### Data for analysis

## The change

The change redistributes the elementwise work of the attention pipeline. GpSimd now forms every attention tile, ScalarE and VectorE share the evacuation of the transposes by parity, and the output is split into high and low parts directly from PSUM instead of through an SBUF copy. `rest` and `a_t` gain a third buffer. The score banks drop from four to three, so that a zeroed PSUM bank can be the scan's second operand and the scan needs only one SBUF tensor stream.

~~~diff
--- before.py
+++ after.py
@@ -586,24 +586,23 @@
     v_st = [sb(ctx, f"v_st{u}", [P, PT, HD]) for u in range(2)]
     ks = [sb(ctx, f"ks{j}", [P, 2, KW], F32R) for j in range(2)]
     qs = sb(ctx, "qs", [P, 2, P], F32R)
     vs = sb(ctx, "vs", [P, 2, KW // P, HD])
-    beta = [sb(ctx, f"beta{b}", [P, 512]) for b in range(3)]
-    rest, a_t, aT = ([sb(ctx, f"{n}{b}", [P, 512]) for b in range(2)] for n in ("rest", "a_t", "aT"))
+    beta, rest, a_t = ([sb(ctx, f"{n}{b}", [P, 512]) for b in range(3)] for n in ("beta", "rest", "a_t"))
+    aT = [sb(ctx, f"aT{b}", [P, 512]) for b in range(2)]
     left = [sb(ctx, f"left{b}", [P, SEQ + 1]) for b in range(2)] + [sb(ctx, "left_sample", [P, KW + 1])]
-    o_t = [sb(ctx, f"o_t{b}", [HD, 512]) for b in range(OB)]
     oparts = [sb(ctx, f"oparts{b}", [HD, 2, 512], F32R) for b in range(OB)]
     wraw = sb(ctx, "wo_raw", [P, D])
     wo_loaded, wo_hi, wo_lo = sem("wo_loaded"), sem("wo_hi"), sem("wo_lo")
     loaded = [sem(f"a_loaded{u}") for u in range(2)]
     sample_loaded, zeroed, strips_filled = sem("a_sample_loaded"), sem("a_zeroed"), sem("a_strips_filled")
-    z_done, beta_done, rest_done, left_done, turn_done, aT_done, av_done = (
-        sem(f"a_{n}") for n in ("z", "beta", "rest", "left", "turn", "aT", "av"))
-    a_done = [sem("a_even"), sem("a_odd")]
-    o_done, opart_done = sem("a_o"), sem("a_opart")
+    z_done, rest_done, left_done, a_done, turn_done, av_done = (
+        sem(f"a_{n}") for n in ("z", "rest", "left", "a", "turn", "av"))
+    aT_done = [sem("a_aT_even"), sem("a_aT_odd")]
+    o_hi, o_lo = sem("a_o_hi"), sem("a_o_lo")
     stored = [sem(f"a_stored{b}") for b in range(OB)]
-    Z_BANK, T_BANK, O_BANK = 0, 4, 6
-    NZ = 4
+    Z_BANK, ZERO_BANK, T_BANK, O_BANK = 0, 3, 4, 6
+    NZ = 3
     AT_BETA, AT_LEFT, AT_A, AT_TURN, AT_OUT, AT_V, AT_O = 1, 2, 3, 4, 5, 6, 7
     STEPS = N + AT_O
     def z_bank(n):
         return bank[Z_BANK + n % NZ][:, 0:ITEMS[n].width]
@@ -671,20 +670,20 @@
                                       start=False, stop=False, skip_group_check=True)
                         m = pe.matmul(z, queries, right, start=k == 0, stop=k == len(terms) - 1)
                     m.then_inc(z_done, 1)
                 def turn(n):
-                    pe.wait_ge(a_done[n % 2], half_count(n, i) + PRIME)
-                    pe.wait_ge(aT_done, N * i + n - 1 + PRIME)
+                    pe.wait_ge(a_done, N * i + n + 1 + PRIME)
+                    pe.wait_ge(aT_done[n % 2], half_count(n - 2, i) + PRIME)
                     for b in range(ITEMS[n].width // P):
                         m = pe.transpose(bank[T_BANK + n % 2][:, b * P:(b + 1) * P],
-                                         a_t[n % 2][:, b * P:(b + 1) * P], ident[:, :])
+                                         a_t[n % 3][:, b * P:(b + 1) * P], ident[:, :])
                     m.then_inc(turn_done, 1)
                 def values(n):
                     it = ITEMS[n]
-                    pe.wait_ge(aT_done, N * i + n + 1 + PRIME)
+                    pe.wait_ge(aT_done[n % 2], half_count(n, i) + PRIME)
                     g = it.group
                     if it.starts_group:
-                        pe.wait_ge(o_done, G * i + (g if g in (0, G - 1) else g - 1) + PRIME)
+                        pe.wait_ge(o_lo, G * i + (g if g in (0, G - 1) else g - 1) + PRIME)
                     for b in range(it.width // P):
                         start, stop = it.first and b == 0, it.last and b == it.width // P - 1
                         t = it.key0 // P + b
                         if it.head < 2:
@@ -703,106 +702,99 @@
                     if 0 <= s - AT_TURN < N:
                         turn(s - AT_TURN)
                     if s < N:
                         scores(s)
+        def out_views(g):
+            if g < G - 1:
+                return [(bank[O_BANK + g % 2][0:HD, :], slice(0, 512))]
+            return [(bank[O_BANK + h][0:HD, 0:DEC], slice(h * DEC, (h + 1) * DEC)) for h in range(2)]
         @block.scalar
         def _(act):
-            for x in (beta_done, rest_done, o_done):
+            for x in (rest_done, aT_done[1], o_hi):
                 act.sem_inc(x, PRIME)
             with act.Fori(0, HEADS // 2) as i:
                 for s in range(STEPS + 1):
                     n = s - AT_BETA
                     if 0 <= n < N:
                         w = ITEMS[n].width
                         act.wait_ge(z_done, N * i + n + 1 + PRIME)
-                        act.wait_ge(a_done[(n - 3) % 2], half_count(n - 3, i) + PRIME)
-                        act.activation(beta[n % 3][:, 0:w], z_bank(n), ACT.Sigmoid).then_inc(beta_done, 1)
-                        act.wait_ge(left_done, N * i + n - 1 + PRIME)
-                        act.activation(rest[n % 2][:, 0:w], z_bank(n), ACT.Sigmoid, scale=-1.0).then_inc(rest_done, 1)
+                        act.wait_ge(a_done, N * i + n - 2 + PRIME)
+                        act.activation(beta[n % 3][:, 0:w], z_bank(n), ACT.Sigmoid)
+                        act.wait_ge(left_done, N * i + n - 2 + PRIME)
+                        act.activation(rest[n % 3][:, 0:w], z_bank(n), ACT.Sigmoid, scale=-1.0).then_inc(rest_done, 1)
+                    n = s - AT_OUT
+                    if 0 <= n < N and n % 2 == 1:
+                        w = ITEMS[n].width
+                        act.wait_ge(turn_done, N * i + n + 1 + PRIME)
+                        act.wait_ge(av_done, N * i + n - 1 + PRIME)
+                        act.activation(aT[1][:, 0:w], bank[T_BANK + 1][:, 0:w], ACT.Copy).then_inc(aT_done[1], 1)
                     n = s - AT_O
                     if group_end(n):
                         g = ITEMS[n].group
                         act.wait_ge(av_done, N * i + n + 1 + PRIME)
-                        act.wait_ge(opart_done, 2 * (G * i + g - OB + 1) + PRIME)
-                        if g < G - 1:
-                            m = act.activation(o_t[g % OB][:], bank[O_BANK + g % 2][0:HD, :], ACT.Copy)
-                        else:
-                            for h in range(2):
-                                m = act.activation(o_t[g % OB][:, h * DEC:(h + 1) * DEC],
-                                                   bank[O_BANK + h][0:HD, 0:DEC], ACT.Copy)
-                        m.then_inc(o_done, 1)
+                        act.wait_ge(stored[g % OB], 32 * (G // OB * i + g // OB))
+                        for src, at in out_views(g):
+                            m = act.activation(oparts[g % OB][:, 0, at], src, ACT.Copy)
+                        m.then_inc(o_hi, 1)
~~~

### Task statement
With nothing added or left out, print the data again.

### Answer area
## The change

The change redistributes the elementwise work of the attention pipeline. GpSimd now forms every attention tile, ScalarE and VectorE share the evacuation of the transposes by parity, and the output is split into high and low parts directly from PSUM instead of through an SBUF copy. `rest` and `a_t` gain a third buffer. The score banks drop from four to three, so that a zeroed PSUM bank can be the scan's second operand and the scan needs only one SBUF tensor stream.

~~~diff
--- before.py
+++ after.py
@@ -586,24 +586,23 @@
     v_st = [sb(ctx, f"v_st{u}", [P, PT, HD]) for u in range(2)]
     ks = [sb(ctx, f"ks{j}", [P, 2, KW], F32R) for j in range(2)]
     qs = sb(ctx, "qs", [P, 2, P], F32R)
     vs = sb(ctx, "vs", [P, 2, KW // P, HD])
-    beta = [sb(ctx, f"beta{b}", [P, 512]) for b in range(3)]
-    rest, a_t, aT = ([sb(ctx, f"{n}{b}", [P, 512]) for b in range(2)] for n in ("rest", "a_t", "aT"))
+    beta, rest, a_t = ([sb(ctx, f"{n}{b}", [P, 512]) for b in range(3)] for n in ("beta", "rest", "a_t"))
+    aT = [sb(ctx, f"aT{b}", [P, 512]) for b in range(2)]
     left = [sb(ctx, f"left{b}", [P, SEQ + 1]) for b in range(2)] + [sb(ctx, "left_sample", [P, KW + 1])]
-    o_t = [sb(ctx, f"o_t{b}", [HD, 512]) for b in range(OB)]
     oparts = [sb(ctx, f"oparts{b}", [HD, 2, 512], F32R) for b in range(OB)]
     wraw = sb(ctx, "wo_raw", [P, D])
     wo_loaded, wo_hi, wo_lo = sem("wo_loaded"), sem("wo_hi"), sem("wo_lo")
     loaded = [sem(f"a_loaded{u}") for u in range(2)]
     sample_loaded, zeroed, strips_filled = sem("a_sample_loaded"), sem("a_zeroed"), sem("a_strips_filled")
-    z_done, beta_done, rest_done, left_done, turn_done, aT_done, av_done = (
-        sem(f"a_{n}") for n in ("z", "beta", "rest", "left", "turn", "aT", "av"))
-    a_done = [sem("a_even"), sem("a_odd")]
-    o_done, opart_done = sem("a_o"), sem("a_opart")
+    z_done, rest_done, left_done, a_done, turn_done, av_done = (
+        sem(f"a_{n}") for n in ("z", "rest", "left", "a", "turn", "av"))
+    aT_done = [sem("a_aT_even"), sem("a_aT_odd")]
+    o_hi, o_lo = sem("a_o_hi"), sem("a_o_lo")
     stored = [sem(f"a_stored{b}") for b in range(OB)]
-    Z_BANK, T_BANK, O_BANK = 0, 4, 6
-    NZ = 4
+    Z_BANK, ZERO_BANK, T_BANK, O_BANK = 0, 3, 4, 6
+    NZ = 3
     AT_BETA, AT_LEFT, AT_A, AT_TURN, AT_OUT, AT_V, AT_O = 1, 2, 3, 4, 5, 6, 7
     STEPS = N + AT_O
     def z_bank(n):
         return bank[Z_BANK + n % NZ][:, 0:ITEMS[n].width]
@@ -671,20 +670,20 @@
                                       start=False, stop=False, skip_group_check=True)
                         m = pe.matmul(z, queries, right, start=k == 0, stop=k == len(terms) - 1)
                     m.then_inc(z_done, 1)
                 def turn(n):
-                    pe.wait_ge(a_done[n % 2], half_count(n, i) + PRIME)
-                    pe.wait_ge(aT_done, N * i + n - 1 + PRIME)
+                    pe.wait_ge(a_done, N * i + n + 1 + PRIME)
+                    pe.wait_ge(aT_done[n % 2], half_count(n - 2, i) + PRIME)
                     for b in range(ITEMS[n].width // P):
                         m = pe.transpose(bank[T_BANK + n % 2][:, b * P:(b + 1) * P],
-                                         a_t[n % 2][:, b * P:(b + 1) * P], ident[:, :])
+                                         a_t[n % 3][:, b * P:(b + 1) * P], ident[:, :])
                     m.then_inc(turn_done, 1)
                 def values(n):
                     it = ITEMS[n]
-                    pe.wait_ge(aT_done, N * i + n + 1 + PRIME)
+                    pe.wait_ge(aT_done[n % 2], half_count(n, i) + PRIME)
                     g = it.group
                     if it.starts_group:
-                        pe.wait_ge(o_done, G * i + (g if g in (0, G - 1) else g - 1) + PRIME)
+                        pe.wait_ge(o_lo, G * i + (g if g in (0, G - 1) else g - 1) + PRIME)
                     for b in range(it.width // P):
                         start, stop = it.first and b == 0, it.last and b == it.width // P - 1
                         t = it.key0 // P + b
                         if it.head < 2:
@@ -703,106 +702,99 @@
                     if 0 <= s - AT_TURN < N:
                         turn(s - AT_TURN)
                     if s < N:
                         scores(s)
+        def out_views(g):
+            if g < G - 1:
+                return [(bank[O_BANK + g % 2][0:HD, :], slice(0, 512))]
+            return [(bank[O_BANK + h][0:HD, 0:DEC], slice(h * DEC, (h + 1) * DEC)) for h in range(2)]
         @block.scalar
         def _(act):
-            for x in (beta_done, rest_done, o_done):
+            for x in (rest_done, aT_done[1], o_hi):
                 act.sem_inc(x, PRIME)
             with act.Fori(0, HEADS // 2) as i:
                 for s in range(STEPS + 1):
                     n = s - AT_BETA
                     if 0 <= n < N:
                         w = ITEMS[n].width
                         act.wait_ge(z_done, N * i + n + 1 + PRIME)
-                        act.wait_ge(a_done[(n - 3) % 2], half_count(n - 3, i) + PRIME)
-                        act.activation(beta[n % 3][:, 0:w], z_bank(n), ACT.Sigmoid).then_inc(beta_done, 1)
-                        act.wait_ge(left_done, N * i + n - 1 + PRIME)
-                        act.activation(rest[n % 2][:, 0:w], z_bank(n), ACT.Sigmoid, scale=-1.0).then_inc(rest_done, 1)
+                        act.wait_ge(a_done, N * i + n - 2 + PRIME)
+                        act.activation(beta[n % 3][:, 0:w], z_bank(n), ACT.Sigmoid)
+                        act.wait_ge(left_done, N * i + n - 2 + PRIME)
+                        act.activation(rest[n % 3][:, 0:w], z_bank(n), ACT.Sigmoid, scale=-1.0).then_inc(rest_done, 1)
+                    n = s - AT_OUT
+                    if 0 <= n < N and n % 2 == 1:
+                        w = ITEMS[n].width
+                        act.wait_ge(turn_done, N * i + n + 1 + PRIME)
+                        act.wait_ge(av_done, N * i + n - 1 + PRIME)
+                        act.activation(aT[1][:, 0:w], bank[T_BANK + 1][:, 0:w], ACT.Copy).then_inc(aT_done[1], 1)
                     n = s - AT_O
                     if group_end(n):
                         g = ITEMS[n].group
                         act.wait_ge(av_done, N * i + n + 1 + PRIME)
-                        act.wait_ge(opart_done, 2 * (G * i + g - OB + 1) + PRIME)
-                        if g < G - 1:
-                            m = act.activation(o_t[g % OB][:], bank[O_BANK + g % 2][0:HD, :], ACT.Copy)
-                        else:
-                            for h in range(2):
-                                m = act.activation(o_t[g % OB][:, h * DEC:(h + 1) * DEC],
-                                                   bank[O_BANK + h][0:HD, 0:DEC], ACT.Copy)
-                        m.then_inc(o_done, 1)
+                        act.wait_ge(stored[g % OB], 32 * (G // OB * i + g // OB))
+                        for src, at in out_views(g):
+                            m = act.activation(oparts[g % OB][:, 0, at], src, ACT.Copy)
+                        m.then_inc(o_hi, 1)
~~~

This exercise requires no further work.